» **Problem to work on**: From the data underneath, reproduce exactly the stretch that begins at the line with "ssm_c_re: float32 [1, 32, 16, 64]" and ends after the line with "w_mem_k: float32 [1, 1024, 256]".

Top of Supplied entries

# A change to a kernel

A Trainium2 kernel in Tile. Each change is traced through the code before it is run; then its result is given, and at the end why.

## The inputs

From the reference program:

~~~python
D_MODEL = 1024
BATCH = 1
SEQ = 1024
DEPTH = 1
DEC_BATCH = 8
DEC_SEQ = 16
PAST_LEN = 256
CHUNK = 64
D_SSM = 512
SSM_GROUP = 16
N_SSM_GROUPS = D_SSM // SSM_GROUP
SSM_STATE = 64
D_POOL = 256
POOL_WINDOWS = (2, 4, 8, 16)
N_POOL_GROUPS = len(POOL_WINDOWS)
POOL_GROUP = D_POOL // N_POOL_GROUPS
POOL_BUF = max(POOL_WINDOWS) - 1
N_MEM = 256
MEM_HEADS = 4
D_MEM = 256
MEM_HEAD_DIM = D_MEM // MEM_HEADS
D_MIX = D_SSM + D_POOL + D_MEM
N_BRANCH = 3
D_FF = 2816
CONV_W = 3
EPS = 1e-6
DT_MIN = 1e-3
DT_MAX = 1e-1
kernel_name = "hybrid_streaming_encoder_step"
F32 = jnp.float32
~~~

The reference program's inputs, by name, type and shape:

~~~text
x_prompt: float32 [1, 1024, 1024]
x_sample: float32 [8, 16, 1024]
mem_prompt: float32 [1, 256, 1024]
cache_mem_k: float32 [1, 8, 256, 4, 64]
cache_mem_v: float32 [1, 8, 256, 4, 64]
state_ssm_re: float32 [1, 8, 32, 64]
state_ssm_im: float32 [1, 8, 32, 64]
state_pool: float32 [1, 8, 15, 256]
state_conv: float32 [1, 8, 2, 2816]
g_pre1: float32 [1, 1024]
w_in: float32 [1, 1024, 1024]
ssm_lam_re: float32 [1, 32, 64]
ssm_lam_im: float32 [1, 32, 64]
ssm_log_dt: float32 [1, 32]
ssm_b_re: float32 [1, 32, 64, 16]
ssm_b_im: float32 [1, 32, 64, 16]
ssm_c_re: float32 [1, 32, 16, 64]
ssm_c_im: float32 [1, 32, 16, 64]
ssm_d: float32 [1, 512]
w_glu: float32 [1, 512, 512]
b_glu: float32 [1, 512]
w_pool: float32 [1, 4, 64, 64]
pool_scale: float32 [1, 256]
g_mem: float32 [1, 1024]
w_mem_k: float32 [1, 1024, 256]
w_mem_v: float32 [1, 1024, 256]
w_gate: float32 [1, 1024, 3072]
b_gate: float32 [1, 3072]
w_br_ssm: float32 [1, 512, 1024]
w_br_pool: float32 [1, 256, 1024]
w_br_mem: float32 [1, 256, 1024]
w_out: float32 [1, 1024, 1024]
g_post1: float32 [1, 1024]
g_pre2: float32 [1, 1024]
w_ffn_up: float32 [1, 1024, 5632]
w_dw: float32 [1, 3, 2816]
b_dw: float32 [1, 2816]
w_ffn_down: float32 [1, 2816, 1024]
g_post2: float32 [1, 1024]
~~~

Bottom of Supplied entries

» **Solution for this task**:
ssm_c_re: float32 [1, 32, 16, 64]
ssm_c_im: float32 [1, 32, 16, 64]
ssm_d: float32 [1, 512]
w_glu: float32 [1, 512, 512]
b_glu: float32 [1, 512]
w_pool: float32 [1, 4, 64, 64]
pool_scale: float32 [1, 256]
g_mem: float32 [1, 1024]
w_mem_k: float32 [1, 1024, 256]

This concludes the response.